Data extracted from a collection:
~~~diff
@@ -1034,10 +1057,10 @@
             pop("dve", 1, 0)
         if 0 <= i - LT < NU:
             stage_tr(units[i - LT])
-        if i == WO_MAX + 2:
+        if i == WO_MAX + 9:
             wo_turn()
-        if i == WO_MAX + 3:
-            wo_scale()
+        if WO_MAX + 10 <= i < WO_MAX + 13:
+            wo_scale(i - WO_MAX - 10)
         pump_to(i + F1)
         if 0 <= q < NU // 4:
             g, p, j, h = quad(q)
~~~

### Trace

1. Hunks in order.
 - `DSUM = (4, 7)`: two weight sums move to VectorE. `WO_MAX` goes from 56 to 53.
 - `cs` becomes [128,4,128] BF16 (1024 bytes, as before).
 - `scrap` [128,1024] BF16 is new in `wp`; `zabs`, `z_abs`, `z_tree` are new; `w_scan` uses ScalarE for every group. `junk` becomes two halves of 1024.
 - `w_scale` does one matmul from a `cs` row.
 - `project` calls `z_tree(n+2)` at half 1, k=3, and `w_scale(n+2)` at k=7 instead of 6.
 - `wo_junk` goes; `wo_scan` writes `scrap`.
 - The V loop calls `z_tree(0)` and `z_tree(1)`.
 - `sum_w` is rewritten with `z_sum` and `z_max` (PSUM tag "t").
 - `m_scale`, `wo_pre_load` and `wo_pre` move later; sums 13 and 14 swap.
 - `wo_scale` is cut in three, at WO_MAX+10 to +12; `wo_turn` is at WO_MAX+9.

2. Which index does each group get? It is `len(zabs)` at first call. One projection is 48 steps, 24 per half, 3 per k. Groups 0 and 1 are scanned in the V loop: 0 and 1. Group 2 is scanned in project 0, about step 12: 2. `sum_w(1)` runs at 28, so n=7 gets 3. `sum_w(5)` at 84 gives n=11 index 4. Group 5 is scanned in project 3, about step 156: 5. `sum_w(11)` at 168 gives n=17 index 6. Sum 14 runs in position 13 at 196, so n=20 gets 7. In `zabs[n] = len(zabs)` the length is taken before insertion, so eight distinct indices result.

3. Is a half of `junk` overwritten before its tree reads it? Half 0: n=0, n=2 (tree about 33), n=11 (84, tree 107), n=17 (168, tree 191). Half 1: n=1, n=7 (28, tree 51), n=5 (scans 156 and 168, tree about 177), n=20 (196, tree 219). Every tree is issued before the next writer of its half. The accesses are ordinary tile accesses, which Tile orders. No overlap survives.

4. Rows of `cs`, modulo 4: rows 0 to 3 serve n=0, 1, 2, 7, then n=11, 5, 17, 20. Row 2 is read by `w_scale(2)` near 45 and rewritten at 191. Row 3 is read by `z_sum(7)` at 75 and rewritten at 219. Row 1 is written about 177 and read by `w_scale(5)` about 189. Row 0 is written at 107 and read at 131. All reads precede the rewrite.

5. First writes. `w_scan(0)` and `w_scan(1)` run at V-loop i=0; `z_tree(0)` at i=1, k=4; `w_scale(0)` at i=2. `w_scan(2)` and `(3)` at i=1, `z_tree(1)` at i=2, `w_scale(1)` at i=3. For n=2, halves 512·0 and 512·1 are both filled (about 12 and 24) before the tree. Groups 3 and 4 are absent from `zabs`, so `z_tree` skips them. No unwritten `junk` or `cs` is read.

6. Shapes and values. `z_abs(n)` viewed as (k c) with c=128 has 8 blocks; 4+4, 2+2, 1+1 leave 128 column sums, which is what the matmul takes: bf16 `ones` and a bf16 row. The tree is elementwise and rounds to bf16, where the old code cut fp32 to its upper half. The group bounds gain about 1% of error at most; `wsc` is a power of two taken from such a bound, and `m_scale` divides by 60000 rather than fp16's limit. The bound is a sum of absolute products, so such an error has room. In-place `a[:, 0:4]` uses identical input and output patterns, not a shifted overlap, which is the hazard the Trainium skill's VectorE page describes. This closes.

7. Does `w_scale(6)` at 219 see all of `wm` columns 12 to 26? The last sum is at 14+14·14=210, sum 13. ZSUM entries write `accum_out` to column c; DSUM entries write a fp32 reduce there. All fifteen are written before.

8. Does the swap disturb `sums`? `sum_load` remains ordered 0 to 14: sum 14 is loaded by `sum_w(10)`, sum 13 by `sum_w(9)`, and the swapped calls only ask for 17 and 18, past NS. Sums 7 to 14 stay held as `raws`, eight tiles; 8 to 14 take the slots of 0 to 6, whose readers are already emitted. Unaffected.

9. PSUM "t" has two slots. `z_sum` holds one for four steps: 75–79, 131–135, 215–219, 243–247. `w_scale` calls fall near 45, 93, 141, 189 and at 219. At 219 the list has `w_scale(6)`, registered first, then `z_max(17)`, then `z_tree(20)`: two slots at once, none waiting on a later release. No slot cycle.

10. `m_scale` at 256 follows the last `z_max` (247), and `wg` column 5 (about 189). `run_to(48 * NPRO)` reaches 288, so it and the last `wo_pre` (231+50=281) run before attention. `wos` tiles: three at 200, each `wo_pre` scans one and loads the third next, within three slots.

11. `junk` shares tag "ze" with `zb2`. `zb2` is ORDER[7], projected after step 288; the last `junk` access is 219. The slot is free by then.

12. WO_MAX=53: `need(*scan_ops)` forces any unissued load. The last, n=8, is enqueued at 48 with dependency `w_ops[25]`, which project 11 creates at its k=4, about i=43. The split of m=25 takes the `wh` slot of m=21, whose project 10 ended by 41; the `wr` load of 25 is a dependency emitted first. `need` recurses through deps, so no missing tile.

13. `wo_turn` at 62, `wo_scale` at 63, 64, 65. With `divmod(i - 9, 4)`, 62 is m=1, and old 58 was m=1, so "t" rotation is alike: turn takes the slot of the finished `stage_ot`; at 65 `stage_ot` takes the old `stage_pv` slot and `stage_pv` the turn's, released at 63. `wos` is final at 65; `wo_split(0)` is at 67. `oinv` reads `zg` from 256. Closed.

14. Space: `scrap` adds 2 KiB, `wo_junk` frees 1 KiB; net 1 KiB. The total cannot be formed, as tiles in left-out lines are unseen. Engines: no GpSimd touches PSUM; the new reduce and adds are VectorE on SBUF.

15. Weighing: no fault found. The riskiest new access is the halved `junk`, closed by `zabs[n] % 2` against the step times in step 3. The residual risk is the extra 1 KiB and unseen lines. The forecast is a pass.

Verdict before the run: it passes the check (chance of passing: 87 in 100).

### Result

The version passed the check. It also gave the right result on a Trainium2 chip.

---

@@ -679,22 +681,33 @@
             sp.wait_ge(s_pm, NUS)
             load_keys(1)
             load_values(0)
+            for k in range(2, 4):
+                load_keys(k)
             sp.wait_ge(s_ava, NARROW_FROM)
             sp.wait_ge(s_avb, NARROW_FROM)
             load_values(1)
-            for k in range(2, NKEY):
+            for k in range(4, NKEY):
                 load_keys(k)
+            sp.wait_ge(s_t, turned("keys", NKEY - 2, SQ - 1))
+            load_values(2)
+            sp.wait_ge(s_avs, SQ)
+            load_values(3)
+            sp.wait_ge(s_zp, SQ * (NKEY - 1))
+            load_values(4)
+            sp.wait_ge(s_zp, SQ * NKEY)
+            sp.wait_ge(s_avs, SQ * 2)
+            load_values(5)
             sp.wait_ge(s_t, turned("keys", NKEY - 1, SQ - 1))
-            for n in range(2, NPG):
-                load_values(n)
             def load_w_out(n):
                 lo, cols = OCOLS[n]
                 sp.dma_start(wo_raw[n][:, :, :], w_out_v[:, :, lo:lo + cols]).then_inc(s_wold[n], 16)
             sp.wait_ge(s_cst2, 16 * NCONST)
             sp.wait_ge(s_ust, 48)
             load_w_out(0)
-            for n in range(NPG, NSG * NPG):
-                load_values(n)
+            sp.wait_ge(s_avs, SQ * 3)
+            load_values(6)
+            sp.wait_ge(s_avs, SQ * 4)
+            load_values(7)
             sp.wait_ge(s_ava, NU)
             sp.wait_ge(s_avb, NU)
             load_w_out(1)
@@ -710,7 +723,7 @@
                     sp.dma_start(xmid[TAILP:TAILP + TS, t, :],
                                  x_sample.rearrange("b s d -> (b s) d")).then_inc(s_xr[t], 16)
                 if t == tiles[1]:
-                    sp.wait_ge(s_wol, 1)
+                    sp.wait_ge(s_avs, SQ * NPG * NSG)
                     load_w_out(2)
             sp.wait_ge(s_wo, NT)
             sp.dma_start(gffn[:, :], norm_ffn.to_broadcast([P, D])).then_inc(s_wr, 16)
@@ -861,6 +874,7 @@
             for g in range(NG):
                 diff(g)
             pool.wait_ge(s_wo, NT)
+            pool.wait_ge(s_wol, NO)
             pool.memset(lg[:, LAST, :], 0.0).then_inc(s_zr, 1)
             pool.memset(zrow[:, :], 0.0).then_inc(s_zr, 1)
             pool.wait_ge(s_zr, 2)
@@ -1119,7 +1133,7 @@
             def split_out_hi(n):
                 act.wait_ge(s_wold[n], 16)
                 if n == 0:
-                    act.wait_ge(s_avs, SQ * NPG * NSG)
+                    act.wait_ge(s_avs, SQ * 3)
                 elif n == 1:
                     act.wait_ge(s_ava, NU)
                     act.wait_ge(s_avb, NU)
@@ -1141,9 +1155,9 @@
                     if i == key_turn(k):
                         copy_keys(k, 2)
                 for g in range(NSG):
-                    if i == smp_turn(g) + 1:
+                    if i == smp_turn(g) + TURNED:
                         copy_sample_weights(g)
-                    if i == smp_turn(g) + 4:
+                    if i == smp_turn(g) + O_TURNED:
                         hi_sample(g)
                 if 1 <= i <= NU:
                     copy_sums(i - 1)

Problem to work on:
Above are the entries. Copy exactly the part that opens with the line containing "precede the rewrite." and closes with the line containing "5. First writes.", and no more.

Output for this exercise:
4. Rows of `cs`, modulo 4: rows 0 to 3 serve n=0, 1, 2, 7, then n=11, 5, 17, 20. Row 2 is read by `w_scale(2)` near 45 and rewritten at 191. Row 3 is read by `z_sum(7)` at 75 and rewritten at 219. Row 1 is written about 177 and read by `w_scale(5)` about 189. Row 0 is written at 107 and read at 131. All reads precede the rewrite.

5. First writes. `w_scan(0)` and `w_scan(1)` run at V-loop i=0; `z_tree(0)` at i=1, k=4; `w_scale(0)` at i=2. `w_scan(2)` and `(3)` at i=1, `z_tree(1)` at i=2, `w_scale(1)` at i=3. For n=2, halves 512·0 and 512·1 are both filled (about 12 and 24) before the tree. Groups 3 and 4 are absent from `zabs`, so `z_tree` skips them. No unwritten `junk` or `cs` is read.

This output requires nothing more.